* Task to carry out
Please set down the records exactly, keeping every line.

* Provided data
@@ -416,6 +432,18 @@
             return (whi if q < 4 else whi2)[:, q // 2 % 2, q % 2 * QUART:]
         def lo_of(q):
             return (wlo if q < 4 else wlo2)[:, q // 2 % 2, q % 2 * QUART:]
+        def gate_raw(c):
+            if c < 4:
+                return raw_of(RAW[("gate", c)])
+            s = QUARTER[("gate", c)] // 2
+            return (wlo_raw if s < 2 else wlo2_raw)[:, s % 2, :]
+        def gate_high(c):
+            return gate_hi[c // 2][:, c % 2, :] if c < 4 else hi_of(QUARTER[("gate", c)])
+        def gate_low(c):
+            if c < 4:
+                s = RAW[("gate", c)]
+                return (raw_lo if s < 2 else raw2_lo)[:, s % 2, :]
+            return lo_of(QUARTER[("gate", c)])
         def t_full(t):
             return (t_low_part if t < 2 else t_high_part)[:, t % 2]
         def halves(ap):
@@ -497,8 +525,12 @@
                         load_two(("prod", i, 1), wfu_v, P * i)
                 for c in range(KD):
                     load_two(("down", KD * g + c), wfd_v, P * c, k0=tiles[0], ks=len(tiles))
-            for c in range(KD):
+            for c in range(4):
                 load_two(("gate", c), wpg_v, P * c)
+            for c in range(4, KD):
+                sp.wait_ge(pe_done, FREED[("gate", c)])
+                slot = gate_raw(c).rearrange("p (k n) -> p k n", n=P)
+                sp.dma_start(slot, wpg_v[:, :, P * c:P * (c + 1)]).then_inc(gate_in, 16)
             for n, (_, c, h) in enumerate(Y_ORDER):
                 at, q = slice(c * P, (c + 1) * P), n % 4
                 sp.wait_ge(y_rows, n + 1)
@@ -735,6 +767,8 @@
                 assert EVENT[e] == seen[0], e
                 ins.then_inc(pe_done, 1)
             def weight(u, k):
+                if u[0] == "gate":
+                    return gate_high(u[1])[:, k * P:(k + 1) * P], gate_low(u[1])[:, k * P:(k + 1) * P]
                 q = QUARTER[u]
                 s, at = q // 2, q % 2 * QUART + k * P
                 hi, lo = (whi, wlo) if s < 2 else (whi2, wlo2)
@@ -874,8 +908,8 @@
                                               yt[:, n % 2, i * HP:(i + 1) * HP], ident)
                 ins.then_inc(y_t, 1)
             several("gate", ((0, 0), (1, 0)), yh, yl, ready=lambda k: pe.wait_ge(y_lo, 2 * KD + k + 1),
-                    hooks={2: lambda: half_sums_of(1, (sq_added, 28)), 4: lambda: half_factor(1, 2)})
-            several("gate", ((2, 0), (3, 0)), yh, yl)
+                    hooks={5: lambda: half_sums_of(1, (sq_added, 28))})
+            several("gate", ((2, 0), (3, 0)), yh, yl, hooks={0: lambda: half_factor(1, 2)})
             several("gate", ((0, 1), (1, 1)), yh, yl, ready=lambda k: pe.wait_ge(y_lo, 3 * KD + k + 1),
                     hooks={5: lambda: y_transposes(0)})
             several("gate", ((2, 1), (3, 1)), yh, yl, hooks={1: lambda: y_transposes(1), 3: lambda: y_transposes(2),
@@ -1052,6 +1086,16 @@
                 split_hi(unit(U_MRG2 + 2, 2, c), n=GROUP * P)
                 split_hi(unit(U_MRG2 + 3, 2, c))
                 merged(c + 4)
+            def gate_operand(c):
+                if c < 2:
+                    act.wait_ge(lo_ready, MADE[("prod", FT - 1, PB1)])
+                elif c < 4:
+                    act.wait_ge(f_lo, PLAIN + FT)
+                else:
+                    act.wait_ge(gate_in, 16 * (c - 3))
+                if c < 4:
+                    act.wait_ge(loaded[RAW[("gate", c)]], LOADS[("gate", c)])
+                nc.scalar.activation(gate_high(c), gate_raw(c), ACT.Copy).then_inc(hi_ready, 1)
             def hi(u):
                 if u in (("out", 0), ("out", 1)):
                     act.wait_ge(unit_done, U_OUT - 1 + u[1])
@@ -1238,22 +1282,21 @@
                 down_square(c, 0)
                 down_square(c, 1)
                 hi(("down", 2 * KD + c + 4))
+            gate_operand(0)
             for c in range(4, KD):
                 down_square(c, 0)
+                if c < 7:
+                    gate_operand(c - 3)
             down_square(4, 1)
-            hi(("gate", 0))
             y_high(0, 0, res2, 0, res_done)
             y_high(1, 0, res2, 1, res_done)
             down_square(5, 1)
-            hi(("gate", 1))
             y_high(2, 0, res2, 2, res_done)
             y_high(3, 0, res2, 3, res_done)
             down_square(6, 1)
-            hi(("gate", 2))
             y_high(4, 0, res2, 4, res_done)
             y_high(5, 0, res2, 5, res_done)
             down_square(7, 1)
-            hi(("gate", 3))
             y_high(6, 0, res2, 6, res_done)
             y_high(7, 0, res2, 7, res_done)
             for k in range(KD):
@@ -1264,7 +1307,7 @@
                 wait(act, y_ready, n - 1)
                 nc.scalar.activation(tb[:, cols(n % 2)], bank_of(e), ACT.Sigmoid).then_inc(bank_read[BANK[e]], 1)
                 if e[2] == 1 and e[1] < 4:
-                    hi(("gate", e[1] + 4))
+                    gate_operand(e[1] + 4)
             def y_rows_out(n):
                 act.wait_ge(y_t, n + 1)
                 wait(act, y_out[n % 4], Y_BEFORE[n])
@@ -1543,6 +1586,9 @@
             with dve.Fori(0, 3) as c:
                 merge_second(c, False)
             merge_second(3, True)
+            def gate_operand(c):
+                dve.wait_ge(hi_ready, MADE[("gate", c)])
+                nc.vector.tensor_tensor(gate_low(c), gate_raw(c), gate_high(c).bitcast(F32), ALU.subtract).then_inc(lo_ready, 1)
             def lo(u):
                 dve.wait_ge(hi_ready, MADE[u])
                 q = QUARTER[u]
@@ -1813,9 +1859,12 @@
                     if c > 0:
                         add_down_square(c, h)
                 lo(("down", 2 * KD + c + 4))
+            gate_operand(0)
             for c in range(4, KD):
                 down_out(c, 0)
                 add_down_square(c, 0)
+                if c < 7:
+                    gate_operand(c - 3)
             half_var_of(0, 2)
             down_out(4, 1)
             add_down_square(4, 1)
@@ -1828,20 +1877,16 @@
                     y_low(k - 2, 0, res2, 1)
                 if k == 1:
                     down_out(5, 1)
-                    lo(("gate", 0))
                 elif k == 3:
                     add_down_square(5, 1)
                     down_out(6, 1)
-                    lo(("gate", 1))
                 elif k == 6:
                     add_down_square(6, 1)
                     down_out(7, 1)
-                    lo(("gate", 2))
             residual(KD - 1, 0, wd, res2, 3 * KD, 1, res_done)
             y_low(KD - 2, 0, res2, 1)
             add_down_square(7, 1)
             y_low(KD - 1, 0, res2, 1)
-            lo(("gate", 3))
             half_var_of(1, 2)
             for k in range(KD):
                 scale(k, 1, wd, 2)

* Solution to the exercise
@@ -416,6 +432,18 @@
             return (whi if q < 4 else whi2)[:, q // 2 % 2, q % 2 * QUART:]
         def lo_of(q):
             return (wlo if q < 4 else wlo2)[:, q // 2 % 2, q % 2 * QUART:]
+        def gate_raw(c):
+            if c < 4:
+                return raw_of(RAW[("gate", c)])
+            s = QUARTER[("gate", c)] // 2
+            return (wlo_raw if s < 2 else wlo2_raw)[:, s % 2, :]
+        def gate_high(c):
+            return gate_hi[c // 2][:, c % 2, :] if c < 4 else hi_of(QUARTER[("gate", c)])
+        def gate_low(c):
+            if c < 4:
+                s = RAW[("gate", c)]
+                return (raw_lo if s < 2 else raw2_lo)[:, s % 2, :]
+            return lo_of(QUARTER[("gate", c)])
         def t_full(t):
             return (t_low_part if t < 2 else t_high_part)[:, t % 2]
         def halves(ap):
@@ -497,8 +525,12 @@
                         load_two(("prod", i, 1), wfu_v, P * i)
                 for c in range(KD):
                     load_two(("down", KD * g + c), wfd_v, P * c, k0=tiles[0], ks=len(tiles))
-            for c in range(KD):
+            for c in range(4):
                 load_two(("gate", c), wpg_v, P * c)
+            for c in range(4, KD):
+                sp.wait_ge(pe_done, FREED[("gate", c)])
+                slot = gate_raw(c).rearrange("p (k n) -> p k n", n=P)
+                sp.dma_start(slot, wpg_v[:, :, P * c:P * (c + 1)]).then_inc(gate_in, 16)
             for n, (_, c, h) in enumerate(Y_ORDER):
                 at, q = slice(c * P, (c + 1) * P), n % 4
                 sp.wait_ge(y_rows, n + 1)
@@ -735,6 +767,8 @@
                 assert EVENT[e] == seen[0], e
                 ins.then_inc(pe_done, 1)
             def weight(u, k):
+                if u[0] == "gate":
+                    return gate_high(u[1])[:, k * P:(k + 1) * P], gate_low(u[1])[:, k * P:(k + 1) * P]
                 q = QUARTER[u]
                 s, at = q // 2, q % 2 * QUART + k * P
                 hi, lo = (whi, wlo) if s < 2 else (whi2, wlo2)
@@ -874,8 +908,8 @@
                                               yt[:, n % 2, i * HP:(i + 1) * HP], ident)
                 ins.then_inc(y_t, 1)
             several("gate", ((0, 0), (1, 0)), yh, yl, ready=lambda k: pe.wait_ge(y_lo, 2 * KD + k + 1),
-                    hooks={2: lambda: half_sums_of(1, (sq_added, 28)), 4: lambda: half_factor(1, 2)})
-            several("gate", ((2, 0), (3, 0)), yh, yl)
+                    hooks={5: lambda: half_sums_of(1, (sq_added, 28))})
+            several("gate", ((2, 0), (3, 0)), yh, yl, hooks={0: lambda: half_factor(1, 2)})
             several("gate", ((0, 1), (1, 1)), yh, yl, ready=lambda k: pe.wait_ge(y_lo, 3 * KD + k + 1),
                     hooks={5: lambda: y_transposes(0)})
             several("gate", ((2, 1), (3, 1)), yh, yl, hooks={1: lambda: y_transposes(1), 3: lambda: y_transposes(2),
@@ -1052,6 +1086,16 @@
                 split_hi(unit(U_MRG2 + 2, 2, c), n=GROUP * P)
                 split_hi(unit(U_MRG2 + 3, 2, c))
                 merged(c + 4)
+            def gate_operand(c):
+                if c < 2:
+                    act.wait_ge(lo_ready, MADE[("prod", FT - 1, PB1)])
+                elif c < 4:
+                    act.wait_ge(f_lo, PLAIN + FT)
+                else:
+                    act.wait_ge(gate_in, 16 * (c - 3))
+                if c < 4:
+                    act.wait_ge(loaded[RAW[("gate", c)]], LOADS[("gate", c)])
+                nc.scalar.activation(gate_high(c), gate_raw(c), ACT.Copy).then_inc(hi_ready, 1)
             def hi(u):
                 if u in (("out", 0), ("out", 1)):
                     act.wait_ge(unit_done, U_OUT - 1 + u[1])
@@ -1238,22 +1282,21 @@
                 down_square(c, 0)
                 down_square(c, 1)
                 hi(("down", 2 * KD + c + 4))
+            gate_operand(0)
             for c in range(4, KD):
                 down_square(c, 0)
+                if c < 7:
+                    gate_operand(c - 3)
             down_square(4, 1)
-            hi(("gate", 0))
             y_high(0, 0, res2, 0, res_done)
             y_high(1, 0, res2, 1, res_done)
             down_square(5, 1)
-            hi(("gate", 1))
             y_high(2, 0, res2, 2, res_done)
             y_high(3, 0, res2, 3, res_done)
             down_square(6, 1)
-            hi(("gate", 2))
             y_high(4, 0, res2, 4, res_done)
             y_high(5, 0, res2, 5, res_done)
             down_square(7, 1)
-            hi(("gate", 3))
             y_high(6, 0, res2, 6, res_done)
             y_high(7, 0, res2, 7, res_done)
             for k in range(KD):
@@ -1264,7 +1307,7 @@
                 wait(act, y_ready, n - 1)
                 nc.scalar.activation(tb[:, cols(n % 2)], bank_of(e), ACT.Sigmoid).then_inc(bank_read[BANK[e]], 1)
                 if e[2] == 1 and e[1] < 4:
-                    hi(("gate", e[1] + 4))
+                    gate_operand(e[1] + 4)
             def y_rows_out(n):
                 act.wait_ge(y_t, n + 1)
                 wait(act, y_out[n % 4], Y_BEFORE[n])
@@ -1543,6 +1586,9 @@
             with dve.Fori(0, 3) as c:
                 merge_second(c, False)
             merge_second(3, True)
+            def gate_operand(c):
+                dve.wait_ge(hi_ready, MADE[("gate", c)])
+                nc.vector.tensor_tensor(gate_low(c), gate_raw(c), gate_high(c).bitcast(F32), ALU.subtract).then_inc(lo_ready, 1)
             def lo(u):
                 dve.wait_ge(hi_ready, MADE[u])
                 q = QUARTER[u]
@@ -1813,9 +1859,12 @@
                     if c > 0:
                         add_down_square(c, h)
                 lo(("down", 2 * KD + c + 4))
+            gate_operand(0)
             for c in range(4, KD):
                 down_out(c, 0)
                 add_down_square(c, 0)
+                if c < 7:
+                    gate_operand(c - 3)
             half_var_of(0, 2)
             down_out(4, 1)
             add_down_square(4, 1)
@@ -1828,20 +1877,16 @@
                     y_low(k - 2, 0, res2, 1)
                 if k == 1:
                     down_out(5, 1)
-                    lo(("gate", 0))
                 elif k == 3:
                     add_down_square(5, 1)
                     down_out(6, 1)
-                    lo(("gate", 1))
                 elif k == 6:
                     add_down_square(6, 1)
                     down_out(7, 1)
-                    lo(("gate", 2))
             residual(KD - 1, 0, wd, res2, 3 * KD, 1, res_done)
             y_low(KD - 2, 0, res2, 1)
             add_down_square(7, 1)
             y_low(KD - 1, 0, res2, 1)
-            lo(("gate", 3))
             half_var_of(1, 2)
             for k in range(KD):
                 scale(k, 1, wd, 2)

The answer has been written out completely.